(REQUIRED ACTION): Where in the data below does the word "scale" appear? Copy every line that has it.

(Beginning of INPUT DATA)

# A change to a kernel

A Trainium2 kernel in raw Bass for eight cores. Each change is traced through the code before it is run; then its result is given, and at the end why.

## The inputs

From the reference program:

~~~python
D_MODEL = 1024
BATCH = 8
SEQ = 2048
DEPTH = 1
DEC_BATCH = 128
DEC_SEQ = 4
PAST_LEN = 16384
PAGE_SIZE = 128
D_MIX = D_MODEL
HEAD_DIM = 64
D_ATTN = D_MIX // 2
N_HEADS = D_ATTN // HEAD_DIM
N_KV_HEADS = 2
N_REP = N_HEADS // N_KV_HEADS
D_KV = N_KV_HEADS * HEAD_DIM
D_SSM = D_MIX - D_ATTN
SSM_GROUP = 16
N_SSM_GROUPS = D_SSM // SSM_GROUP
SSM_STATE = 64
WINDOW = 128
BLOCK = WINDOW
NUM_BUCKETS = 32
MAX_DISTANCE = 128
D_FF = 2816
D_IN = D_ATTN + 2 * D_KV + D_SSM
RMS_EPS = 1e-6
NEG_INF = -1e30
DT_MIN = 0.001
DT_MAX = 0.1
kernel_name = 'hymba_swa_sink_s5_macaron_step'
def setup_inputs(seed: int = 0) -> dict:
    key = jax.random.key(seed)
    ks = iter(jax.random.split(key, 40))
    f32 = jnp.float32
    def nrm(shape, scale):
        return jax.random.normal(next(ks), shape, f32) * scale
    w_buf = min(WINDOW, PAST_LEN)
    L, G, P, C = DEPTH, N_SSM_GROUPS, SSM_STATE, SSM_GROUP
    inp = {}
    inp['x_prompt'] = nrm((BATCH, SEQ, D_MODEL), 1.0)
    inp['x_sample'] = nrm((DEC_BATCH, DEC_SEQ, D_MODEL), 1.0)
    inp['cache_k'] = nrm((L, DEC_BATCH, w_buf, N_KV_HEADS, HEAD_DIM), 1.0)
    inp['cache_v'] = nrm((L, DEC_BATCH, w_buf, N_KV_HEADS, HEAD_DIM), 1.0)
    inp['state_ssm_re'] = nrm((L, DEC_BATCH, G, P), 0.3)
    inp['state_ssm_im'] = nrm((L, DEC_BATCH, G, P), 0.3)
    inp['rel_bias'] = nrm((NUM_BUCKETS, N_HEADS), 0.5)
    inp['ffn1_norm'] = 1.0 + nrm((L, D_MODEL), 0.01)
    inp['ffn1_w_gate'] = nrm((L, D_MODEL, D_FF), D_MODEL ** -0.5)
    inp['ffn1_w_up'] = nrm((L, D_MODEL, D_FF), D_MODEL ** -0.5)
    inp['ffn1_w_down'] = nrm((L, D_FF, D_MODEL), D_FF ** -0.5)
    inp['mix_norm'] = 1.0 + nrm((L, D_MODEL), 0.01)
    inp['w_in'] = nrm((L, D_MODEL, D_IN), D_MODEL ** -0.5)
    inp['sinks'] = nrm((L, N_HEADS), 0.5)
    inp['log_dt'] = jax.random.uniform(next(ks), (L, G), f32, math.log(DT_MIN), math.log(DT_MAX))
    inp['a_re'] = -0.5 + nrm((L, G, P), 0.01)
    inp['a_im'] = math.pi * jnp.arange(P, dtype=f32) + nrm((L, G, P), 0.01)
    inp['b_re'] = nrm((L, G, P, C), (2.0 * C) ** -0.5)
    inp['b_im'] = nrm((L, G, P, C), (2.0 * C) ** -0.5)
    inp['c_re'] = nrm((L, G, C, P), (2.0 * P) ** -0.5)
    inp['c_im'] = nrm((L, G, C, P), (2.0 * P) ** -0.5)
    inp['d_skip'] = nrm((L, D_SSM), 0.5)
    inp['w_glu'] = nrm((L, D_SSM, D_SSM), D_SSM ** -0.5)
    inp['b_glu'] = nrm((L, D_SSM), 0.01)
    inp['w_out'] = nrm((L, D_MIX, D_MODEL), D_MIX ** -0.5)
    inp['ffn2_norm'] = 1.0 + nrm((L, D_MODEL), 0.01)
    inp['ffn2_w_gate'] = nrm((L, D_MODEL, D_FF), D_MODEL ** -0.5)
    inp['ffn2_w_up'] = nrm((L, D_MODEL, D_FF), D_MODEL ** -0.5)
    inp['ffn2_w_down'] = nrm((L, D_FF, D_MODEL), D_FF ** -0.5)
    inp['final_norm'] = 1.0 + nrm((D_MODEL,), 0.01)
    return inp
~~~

(End of INPUT DATA)

(TASK RESULT):
    def nrm(shape, scale):
        return jax.random.normal(next(ks), shape, f32) * scale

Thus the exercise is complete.